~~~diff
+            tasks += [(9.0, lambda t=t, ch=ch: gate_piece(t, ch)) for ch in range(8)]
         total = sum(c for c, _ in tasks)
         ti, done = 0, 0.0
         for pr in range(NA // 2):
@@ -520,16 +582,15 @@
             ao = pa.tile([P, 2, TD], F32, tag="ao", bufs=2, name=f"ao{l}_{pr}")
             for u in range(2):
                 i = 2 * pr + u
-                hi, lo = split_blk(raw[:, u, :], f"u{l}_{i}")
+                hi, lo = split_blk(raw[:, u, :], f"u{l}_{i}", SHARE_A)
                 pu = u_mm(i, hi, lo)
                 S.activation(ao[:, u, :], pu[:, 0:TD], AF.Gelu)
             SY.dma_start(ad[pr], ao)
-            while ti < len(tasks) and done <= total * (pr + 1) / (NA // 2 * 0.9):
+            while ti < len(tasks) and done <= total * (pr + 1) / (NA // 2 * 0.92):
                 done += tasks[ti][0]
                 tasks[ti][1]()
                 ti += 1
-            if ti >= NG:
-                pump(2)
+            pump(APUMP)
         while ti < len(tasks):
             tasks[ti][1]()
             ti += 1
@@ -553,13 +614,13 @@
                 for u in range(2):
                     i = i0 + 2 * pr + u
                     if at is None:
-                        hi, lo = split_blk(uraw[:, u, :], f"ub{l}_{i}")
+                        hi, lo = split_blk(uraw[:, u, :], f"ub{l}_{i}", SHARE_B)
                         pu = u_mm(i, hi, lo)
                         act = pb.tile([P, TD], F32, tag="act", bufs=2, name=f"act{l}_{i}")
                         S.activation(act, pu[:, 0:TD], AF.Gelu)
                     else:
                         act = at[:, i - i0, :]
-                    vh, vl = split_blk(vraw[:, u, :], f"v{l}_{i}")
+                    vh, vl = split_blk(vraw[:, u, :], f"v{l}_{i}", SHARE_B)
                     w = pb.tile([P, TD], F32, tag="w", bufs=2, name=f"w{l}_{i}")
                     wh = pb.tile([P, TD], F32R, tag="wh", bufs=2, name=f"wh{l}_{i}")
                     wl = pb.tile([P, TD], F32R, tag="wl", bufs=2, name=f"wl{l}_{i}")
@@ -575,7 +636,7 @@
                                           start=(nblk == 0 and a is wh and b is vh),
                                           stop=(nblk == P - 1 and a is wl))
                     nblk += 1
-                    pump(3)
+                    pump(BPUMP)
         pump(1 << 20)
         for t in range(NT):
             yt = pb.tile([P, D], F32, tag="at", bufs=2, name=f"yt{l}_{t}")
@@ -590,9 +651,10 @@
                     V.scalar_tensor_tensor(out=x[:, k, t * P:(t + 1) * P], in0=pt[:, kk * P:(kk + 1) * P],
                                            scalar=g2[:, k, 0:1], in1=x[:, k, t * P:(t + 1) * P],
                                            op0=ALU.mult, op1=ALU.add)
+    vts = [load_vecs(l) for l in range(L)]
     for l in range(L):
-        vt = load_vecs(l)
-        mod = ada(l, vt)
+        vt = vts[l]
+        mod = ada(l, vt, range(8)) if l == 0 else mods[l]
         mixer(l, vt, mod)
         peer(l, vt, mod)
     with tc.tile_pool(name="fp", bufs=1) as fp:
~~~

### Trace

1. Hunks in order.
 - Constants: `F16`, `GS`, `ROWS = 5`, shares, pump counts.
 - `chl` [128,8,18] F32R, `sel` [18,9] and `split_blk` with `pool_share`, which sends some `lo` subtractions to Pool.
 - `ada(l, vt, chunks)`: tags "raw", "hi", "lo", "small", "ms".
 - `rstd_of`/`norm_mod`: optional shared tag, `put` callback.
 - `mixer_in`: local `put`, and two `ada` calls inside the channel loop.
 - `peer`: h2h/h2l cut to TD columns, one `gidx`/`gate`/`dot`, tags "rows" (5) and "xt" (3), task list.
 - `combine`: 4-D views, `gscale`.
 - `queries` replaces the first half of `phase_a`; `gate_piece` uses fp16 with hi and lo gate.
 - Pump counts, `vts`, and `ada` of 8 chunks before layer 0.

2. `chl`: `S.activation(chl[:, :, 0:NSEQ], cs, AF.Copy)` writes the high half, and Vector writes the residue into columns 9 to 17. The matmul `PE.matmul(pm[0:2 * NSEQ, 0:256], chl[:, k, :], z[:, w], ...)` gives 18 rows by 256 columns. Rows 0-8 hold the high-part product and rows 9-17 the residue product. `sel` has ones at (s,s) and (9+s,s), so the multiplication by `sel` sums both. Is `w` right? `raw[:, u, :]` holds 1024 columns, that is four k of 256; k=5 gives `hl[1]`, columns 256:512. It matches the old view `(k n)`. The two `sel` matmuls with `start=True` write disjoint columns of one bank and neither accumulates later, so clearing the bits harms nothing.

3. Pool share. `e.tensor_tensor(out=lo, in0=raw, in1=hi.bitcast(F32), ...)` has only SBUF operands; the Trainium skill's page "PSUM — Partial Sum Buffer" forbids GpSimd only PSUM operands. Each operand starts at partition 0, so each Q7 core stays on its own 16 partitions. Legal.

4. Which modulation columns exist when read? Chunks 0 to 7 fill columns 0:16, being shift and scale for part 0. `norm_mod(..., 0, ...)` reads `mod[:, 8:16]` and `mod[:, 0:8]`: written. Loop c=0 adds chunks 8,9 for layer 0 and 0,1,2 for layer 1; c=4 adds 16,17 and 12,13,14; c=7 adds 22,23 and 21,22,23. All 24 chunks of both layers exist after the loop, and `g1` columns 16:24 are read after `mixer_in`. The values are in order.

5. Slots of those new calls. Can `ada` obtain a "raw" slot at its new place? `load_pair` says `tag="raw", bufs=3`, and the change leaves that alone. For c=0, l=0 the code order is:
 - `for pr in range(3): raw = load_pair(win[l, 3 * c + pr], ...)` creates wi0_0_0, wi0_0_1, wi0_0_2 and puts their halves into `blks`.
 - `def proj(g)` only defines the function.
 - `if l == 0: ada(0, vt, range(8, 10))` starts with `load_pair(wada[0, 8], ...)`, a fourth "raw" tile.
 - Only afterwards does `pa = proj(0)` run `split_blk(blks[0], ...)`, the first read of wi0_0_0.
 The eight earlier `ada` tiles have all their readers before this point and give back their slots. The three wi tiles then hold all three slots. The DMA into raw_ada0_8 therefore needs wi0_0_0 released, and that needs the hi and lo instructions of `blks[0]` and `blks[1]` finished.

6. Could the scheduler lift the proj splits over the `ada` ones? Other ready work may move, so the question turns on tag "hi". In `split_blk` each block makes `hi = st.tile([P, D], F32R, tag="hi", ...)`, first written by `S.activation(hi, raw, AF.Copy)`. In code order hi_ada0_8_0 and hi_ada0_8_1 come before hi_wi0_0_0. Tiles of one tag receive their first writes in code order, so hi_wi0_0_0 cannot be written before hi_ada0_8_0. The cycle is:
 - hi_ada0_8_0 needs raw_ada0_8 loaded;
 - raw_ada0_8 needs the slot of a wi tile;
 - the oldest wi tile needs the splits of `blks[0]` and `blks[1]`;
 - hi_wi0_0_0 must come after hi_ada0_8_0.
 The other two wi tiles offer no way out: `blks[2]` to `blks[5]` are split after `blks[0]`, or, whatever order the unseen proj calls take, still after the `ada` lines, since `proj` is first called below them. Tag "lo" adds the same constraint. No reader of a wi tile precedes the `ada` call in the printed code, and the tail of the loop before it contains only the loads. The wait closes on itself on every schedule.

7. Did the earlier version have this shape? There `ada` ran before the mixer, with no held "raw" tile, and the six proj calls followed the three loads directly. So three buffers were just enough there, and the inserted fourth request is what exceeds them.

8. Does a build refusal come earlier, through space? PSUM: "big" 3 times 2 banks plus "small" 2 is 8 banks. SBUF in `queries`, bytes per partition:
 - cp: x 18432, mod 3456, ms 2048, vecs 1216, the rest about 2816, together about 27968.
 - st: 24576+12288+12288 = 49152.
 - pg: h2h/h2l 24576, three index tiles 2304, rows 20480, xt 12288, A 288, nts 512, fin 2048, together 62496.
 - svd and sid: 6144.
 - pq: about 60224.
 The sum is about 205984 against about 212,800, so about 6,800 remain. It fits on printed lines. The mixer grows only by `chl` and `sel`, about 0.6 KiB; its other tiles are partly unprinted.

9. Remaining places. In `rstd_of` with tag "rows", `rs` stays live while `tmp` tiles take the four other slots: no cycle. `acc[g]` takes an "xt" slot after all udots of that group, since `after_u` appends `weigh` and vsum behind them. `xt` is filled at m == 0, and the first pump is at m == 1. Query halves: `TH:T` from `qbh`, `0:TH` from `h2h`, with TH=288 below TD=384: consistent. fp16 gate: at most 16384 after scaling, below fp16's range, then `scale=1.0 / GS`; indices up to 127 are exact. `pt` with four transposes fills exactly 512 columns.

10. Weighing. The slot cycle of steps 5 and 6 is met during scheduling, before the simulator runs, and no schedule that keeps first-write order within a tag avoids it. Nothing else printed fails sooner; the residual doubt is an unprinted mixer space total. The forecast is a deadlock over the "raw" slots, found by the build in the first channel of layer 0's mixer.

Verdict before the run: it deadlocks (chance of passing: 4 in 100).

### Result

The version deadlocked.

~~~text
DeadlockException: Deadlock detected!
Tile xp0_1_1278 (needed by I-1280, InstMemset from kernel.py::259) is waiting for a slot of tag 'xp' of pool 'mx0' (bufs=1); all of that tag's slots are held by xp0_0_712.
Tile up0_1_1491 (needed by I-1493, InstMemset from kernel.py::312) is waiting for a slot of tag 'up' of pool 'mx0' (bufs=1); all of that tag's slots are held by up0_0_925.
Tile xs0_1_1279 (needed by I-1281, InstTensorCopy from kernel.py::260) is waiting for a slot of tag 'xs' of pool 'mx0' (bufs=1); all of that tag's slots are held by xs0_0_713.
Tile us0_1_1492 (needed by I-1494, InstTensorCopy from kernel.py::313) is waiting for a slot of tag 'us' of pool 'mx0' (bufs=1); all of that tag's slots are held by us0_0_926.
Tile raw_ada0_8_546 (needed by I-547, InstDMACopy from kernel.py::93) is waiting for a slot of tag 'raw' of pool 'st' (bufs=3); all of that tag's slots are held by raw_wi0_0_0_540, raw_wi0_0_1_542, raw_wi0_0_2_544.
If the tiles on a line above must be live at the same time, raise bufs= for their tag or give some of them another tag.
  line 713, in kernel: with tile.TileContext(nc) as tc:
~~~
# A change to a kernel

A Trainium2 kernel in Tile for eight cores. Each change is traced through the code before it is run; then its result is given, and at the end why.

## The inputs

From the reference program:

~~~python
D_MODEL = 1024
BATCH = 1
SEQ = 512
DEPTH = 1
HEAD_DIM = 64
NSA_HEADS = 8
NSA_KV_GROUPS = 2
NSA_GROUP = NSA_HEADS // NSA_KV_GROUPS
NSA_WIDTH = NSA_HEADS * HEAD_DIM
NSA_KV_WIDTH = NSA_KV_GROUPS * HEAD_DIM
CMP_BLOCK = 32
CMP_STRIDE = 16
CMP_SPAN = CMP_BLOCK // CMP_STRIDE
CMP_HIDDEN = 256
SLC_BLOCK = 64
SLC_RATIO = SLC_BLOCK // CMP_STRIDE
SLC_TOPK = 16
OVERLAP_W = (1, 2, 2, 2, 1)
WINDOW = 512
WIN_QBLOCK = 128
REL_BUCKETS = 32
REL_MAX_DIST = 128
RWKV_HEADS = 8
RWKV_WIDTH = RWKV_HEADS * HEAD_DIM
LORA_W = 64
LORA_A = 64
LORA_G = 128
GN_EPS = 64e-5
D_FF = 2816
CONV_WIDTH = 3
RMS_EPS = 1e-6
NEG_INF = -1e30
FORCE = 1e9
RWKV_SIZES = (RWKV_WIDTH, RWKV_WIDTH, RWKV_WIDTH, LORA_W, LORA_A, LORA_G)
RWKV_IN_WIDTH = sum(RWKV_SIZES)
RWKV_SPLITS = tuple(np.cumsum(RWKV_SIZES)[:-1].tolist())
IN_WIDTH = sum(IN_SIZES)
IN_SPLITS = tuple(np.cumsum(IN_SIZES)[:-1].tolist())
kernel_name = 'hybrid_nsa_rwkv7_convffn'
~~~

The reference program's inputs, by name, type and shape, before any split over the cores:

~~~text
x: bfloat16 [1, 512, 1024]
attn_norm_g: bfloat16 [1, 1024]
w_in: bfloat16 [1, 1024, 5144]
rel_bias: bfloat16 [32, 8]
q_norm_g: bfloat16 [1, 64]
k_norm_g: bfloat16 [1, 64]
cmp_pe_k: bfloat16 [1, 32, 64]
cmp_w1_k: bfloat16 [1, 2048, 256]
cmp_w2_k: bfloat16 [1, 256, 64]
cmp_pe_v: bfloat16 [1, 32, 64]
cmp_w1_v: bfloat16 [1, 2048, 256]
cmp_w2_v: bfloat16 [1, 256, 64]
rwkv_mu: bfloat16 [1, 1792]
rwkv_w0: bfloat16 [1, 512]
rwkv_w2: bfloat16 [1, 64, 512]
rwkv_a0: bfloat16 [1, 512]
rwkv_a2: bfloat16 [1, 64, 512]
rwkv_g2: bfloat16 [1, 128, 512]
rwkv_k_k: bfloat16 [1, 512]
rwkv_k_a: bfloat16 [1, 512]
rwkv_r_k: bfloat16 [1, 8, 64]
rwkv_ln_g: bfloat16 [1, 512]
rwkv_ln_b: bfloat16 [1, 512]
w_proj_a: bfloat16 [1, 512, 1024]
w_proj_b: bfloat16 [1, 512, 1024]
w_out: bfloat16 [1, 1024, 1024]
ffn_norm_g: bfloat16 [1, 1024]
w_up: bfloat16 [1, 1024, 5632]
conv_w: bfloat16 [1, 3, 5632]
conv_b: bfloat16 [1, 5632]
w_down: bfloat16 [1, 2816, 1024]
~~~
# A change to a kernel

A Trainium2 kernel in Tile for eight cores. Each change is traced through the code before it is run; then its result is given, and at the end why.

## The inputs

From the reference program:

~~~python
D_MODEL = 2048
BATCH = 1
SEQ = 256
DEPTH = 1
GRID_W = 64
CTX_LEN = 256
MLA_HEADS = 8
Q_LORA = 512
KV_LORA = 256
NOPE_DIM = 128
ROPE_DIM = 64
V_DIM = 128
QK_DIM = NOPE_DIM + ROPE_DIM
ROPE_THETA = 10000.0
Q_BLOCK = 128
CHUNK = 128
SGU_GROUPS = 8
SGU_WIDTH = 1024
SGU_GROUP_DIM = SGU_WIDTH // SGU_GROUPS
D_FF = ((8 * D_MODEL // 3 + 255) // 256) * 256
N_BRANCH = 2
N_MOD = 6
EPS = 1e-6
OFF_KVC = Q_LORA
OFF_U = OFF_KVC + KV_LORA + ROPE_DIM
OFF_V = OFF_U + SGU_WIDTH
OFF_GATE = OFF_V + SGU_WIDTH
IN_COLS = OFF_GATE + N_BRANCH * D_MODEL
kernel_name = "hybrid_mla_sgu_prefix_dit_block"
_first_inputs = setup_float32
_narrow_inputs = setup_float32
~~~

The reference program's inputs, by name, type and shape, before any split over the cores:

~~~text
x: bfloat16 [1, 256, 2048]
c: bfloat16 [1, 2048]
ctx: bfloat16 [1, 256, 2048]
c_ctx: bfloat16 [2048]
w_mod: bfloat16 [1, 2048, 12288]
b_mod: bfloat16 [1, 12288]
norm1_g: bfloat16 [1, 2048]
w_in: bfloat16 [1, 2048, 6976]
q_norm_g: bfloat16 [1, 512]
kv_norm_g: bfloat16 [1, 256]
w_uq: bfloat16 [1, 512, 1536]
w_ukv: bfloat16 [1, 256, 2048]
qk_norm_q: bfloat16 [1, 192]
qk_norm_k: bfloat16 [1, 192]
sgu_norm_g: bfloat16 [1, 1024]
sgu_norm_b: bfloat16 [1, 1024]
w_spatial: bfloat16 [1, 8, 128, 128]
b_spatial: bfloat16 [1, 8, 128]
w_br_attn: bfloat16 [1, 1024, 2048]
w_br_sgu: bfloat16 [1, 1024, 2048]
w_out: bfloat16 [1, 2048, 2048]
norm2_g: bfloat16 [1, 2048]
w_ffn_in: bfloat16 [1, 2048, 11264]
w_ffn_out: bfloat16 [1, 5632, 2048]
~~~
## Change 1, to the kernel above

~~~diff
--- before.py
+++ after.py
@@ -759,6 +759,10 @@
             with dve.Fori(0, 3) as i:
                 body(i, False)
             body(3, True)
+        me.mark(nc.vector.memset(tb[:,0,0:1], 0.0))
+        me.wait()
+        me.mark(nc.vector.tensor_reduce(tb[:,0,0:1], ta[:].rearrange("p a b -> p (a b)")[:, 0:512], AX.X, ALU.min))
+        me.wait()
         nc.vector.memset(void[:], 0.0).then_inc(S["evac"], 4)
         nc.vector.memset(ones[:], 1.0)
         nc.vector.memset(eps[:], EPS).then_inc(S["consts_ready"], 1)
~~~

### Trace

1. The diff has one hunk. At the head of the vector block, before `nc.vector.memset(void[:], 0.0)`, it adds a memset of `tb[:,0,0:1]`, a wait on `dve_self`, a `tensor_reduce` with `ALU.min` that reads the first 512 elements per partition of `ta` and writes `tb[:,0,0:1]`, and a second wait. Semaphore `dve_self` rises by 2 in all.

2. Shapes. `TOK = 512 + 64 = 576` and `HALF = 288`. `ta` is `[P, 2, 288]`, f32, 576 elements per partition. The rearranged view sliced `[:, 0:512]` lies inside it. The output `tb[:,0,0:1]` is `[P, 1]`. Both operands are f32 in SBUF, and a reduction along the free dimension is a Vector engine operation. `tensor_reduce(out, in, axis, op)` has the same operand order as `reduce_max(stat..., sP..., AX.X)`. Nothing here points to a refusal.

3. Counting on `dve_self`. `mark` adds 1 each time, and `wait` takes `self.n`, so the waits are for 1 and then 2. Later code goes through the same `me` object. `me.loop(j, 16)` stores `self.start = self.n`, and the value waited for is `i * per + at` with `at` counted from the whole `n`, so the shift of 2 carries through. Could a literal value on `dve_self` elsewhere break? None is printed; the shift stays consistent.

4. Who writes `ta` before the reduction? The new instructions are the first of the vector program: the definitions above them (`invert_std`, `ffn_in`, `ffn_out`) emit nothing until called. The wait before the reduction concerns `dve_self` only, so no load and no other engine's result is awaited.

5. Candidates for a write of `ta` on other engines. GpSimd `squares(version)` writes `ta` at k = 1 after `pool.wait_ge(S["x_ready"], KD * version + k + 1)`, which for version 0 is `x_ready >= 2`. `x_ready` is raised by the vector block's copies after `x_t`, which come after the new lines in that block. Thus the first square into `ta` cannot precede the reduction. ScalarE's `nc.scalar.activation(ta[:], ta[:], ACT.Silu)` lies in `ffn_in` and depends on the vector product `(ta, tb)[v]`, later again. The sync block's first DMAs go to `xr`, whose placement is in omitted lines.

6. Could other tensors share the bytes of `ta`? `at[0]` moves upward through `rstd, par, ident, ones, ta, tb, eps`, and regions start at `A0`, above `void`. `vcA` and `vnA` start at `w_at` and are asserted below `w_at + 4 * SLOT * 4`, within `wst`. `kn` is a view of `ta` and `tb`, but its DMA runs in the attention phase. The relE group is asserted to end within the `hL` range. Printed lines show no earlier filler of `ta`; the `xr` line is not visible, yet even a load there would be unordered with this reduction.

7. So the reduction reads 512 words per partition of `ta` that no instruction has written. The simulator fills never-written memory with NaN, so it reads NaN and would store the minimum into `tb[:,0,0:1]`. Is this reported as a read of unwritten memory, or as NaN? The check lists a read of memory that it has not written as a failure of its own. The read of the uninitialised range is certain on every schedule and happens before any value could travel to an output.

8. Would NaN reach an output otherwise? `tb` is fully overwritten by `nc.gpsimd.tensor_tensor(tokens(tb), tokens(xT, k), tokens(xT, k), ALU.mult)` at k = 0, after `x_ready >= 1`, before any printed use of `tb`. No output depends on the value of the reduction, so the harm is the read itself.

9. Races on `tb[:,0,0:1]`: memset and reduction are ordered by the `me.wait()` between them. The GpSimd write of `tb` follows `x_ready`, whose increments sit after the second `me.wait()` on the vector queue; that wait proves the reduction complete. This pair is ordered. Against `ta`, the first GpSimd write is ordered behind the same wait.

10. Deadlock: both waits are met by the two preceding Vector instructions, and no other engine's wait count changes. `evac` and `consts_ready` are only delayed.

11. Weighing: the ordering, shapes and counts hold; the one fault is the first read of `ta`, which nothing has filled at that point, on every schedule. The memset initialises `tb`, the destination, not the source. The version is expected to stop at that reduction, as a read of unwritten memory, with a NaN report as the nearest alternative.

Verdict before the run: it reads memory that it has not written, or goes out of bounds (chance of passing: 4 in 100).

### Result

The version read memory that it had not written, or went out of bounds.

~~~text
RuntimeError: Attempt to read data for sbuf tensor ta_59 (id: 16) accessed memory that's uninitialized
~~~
◇ ◇ ◇
### TASK DESCRIPTION:
For the material above, reproduce exactly the lines from the line with "the channel loop." to the line with "before layer 0.", inclusive, and exclude all others.

### TASK RESPONSE:
 - `mixer_in`: local `put`, and two `ada` calls inside the channel loop.
 - `peer`: h2h/h2l cut to TD columns, one `gidx`/`gate`/`dot`, tags "rows" (5) and "xt" (3), task list.
 - `combine`: 4-D views, `gscale`.
 - `queries` replaces the first half of `phase_a`; `gate_piece` uses fp16 with hi and lo gate.
 - Pump counts, `vts`, and `ada` of 8 chunks before layer 0.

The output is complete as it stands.